(Saved entries)
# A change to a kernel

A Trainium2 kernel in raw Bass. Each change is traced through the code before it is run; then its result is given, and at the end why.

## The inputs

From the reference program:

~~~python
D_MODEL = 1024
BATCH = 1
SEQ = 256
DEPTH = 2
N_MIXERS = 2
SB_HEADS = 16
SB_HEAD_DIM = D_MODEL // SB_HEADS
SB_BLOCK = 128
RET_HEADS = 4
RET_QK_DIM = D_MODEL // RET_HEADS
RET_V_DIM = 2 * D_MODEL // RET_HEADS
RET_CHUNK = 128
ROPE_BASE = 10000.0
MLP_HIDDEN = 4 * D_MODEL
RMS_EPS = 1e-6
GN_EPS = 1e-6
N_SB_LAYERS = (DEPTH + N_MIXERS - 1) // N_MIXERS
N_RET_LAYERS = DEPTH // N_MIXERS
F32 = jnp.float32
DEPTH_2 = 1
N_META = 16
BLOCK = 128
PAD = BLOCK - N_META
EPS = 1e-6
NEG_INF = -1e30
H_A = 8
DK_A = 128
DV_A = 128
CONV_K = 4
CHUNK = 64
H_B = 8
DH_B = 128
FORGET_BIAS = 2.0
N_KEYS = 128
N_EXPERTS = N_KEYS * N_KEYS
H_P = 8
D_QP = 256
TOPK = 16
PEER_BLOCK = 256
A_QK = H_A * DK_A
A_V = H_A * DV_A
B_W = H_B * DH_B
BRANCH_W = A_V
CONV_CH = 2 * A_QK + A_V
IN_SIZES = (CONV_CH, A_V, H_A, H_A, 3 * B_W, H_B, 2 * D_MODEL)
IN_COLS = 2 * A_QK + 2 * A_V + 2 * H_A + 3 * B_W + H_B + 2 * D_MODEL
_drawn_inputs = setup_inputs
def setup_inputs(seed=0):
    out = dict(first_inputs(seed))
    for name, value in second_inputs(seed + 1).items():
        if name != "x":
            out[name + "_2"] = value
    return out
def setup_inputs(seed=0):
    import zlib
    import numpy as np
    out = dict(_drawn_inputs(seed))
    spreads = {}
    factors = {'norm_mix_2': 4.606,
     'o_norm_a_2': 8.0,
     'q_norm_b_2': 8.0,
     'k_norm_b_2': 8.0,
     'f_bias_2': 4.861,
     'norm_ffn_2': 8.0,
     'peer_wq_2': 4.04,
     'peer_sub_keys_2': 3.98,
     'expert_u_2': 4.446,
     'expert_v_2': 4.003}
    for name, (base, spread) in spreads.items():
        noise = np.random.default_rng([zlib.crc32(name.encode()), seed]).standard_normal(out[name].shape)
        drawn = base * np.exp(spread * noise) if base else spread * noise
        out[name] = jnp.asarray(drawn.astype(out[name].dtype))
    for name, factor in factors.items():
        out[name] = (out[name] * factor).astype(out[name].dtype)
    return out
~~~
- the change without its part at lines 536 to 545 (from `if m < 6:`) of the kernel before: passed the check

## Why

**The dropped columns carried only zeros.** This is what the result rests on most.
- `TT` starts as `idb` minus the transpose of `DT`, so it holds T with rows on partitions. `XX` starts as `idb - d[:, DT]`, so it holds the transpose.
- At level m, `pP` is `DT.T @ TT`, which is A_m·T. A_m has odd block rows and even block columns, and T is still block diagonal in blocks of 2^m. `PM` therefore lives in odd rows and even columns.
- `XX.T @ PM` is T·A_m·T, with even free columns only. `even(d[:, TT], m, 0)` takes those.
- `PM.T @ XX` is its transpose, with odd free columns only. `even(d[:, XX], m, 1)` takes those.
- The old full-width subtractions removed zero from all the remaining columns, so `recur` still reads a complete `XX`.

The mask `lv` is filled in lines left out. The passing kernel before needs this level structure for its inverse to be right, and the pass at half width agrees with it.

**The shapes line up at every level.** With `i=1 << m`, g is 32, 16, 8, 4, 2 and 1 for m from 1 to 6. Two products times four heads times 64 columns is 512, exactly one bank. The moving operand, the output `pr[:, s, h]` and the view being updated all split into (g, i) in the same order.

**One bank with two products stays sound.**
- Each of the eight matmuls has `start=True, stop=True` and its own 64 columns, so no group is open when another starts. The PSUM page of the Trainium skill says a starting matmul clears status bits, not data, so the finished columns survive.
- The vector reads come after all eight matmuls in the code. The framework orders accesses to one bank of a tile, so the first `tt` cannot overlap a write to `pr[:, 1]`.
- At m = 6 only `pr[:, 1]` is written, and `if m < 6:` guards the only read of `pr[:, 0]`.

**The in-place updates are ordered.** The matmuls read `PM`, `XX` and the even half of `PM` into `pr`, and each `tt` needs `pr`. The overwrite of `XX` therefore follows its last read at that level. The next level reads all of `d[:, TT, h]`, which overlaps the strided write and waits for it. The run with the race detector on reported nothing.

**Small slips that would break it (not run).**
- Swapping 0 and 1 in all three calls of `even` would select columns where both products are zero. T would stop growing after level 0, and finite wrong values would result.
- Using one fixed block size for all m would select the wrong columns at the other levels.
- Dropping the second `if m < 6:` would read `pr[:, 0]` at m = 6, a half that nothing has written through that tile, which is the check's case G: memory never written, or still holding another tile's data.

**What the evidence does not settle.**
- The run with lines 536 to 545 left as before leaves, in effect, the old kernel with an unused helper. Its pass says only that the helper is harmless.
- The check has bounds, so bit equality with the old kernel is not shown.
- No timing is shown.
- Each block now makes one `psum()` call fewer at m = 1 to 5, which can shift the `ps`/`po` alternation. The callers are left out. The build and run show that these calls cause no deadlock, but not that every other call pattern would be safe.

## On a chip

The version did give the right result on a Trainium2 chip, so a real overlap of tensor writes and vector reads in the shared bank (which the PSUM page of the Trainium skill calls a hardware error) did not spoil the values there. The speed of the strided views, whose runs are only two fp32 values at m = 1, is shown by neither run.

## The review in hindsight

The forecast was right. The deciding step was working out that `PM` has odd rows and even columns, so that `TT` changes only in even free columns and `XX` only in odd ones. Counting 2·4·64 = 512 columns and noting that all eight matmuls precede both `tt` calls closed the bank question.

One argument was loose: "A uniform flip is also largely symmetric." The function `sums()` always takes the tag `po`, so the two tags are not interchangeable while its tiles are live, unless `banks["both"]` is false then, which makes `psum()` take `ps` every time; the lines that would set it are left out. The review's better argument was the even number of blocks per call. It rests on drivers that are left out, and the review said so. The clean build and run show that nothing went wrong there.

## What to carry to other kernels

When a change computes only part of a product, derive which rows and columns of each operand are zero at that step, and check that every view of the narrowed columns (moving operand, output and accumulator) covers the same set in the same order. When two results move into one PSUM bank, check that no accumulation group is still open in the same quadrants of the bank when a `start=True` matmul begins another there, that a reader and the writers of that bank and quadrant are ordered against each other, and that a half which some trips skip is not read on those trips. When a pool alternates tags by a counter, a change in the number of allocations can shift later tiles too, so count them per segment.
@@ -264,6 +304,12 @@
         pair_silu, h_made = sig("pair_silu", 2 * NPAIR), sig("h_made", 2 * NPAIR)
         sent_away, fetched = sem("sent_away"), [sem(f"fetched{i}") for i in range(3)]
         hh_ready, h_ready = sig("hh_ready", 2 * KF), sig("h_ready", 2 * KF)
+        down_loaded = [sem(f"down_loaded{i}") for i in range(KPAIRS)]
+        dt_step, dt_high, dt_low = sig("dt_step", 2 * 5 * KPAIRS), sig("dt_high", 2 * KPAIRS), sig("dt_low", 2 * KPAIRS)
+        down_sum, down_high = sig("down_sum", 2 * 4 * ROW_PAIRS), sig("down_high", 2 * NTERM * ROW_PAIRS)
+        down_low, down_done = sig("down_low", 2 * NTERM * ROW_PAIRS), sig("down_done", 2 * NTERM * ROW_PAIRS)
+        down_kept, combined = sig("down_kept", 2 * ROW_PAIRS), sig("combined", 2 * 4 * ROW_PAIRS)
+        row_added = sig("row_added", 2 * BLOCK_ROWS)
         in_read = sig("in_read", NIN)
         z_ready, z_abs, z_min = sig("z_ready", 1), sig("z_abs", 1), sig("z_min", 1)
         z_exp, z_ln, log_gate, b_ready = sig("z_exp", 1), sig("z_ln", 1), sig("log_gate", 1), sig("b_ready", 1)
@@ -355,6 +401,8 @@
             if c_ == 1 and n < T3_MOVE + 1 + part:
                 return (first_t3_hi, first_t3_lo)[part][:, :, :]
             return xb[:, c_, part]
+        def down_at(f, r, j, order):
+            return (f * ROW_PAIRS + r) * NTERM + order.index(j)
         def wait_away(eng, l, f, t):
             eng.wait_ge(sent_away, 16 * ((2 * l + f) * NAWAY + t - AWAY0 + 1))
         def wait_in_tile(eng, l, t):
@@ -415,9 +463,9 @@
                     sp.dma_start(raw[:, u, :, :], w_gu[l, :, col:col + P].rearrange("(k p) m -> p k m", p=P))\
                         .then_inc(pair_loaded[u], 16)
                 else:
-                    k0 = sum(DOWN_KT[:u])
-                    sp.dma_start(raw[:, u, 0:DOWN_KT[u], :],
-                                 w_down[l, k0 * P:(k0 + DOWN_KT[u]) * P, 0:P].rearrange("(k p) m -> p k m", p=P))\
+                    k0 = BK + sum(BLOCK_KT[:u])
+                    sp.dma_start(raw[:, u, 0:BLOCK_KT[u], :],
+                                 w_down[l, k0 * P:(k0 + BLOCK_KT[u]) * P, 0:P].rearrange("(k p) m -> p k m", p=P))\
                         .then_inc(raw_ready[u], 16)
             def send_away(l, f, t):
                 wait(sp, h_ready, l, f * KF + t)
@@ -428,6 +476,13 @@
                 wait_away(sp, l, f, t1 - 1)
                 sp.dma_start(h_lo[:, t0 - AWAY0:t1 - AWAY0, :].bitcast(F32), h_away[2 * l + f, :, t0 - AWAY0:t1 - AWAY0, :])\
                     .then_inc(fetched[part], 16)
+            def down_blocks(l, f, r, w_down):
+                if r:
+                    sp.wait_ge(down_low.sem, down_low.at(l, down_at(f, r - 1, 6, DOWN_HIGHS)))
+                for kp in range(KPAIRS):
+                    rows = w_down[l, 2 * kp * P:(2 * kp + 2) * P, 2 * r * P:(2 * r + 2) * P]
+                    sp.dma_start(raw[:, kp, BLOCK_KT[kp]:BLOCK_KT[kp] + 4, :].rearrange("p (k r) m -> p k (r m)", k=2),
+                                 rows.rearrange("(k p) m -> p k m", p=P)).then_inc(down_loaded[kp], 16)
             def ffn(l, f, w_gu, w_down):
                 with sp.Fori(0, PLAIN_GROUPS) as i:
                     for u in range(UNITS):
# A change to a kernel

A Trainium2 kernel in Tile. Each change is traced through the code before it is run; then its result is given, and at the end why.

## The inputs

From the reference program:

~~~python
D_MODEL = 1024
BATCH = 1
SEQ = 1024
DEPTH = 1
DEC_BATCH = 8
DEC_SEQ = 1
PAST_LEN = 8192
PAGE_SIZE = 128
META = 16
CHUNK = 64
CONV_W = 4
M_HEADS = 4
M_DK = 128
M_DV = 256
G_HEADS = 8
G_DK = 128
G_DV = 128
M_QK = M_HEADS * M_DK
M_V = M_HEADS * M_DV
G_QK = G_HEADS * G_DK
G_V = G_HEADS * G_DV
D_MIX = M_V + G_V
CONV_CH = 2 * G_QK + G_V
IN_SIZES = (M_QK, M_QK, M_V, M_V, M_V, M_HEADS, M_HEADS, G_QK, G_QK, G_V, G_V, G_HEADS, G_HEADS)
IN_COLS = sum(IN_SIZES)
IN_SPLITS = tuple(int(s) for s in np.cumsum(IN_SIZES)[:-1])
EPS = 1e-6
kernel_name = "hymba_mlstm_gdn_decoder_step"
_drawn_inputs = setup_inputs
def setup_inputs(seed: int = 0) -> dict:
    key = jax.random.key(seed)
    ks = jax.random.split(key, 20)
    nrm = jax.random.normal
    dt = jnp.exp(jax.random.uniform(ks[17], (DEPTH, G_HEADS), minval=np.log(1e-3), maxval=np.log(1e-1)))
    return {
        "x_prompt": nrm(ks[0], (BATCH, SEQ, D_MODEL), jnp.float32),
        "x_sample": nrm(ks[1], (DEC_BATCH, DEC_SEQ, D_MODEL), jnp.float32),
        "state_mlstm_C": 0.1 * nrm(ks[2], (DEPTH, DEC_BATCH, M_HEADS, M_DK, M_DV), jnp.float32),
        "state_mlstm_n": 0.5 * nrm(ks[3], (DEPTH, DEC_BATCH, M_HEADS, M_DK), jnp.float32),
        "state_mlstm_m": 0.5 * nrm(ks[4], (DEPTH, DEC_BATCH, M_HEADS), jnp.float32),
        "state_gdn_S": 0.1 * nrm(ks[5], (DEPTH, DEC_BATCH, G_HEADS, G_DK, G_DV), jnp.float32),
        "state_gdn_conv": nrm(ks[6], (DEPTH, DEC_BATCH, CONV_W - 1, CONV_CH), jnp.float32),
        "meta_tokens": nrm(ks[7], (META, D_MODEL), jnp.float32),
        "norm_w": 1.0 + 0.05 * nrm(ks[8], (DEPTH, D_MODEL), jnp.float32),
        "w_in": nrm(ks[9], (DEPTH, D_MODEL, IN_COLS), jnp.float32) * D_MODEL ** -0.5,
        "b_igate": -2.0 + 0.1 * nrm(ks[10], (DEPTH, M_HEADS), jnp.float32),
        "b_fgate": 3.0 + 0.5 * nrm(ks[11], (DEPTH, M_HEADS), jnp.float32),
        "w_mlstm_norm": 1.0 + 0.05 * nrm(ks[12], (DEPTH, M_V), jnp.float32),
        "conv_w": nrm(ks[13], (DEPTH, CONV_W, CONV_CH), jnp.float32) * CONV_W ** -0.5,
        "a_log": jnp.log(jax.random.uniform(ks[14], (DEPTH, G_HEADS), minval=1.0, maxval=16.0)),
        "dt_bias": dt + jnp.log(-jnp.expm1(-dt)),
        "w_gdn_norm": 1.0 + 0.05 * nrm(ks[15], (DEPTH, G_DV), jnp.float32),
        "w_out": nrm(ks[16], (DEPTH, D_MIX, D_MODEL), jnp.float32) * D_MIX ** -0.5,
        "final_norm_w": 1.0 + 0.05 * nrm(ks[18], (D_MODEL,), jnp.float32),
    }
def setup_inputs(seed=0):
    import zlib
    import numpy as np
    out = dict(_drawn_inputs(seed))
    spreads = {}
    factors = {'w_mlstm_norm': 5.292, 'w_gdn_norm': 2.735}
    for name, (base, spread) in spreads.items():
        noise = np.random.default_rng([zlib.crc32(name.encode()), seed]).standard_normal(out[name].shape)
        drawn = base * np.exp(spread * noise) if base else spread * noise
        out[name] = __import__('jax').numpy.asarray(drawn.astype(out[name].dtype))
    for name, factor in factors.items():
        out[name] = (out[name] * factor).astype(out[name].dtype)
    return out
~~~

** PROBLEM DETAILS **
Of the lines above, extract only those from the line with "sp.dma_start(raw[:, u, :, :], w_gu[l, :, col:col" to the line with "k0 = sum(DOWN_KT[:u])", both included, exactly as written.

** RESPONSE BOX **
                     sp.dma_start(raw[:, u, :, :], w_gu[l, :, col:col + P].rearrange("(k p) m -> p k m", p=P))\
                         .then_inc(pair_loaded[u], 16)
                 else:
-                    k0 = sum(DOWN_KT[:u])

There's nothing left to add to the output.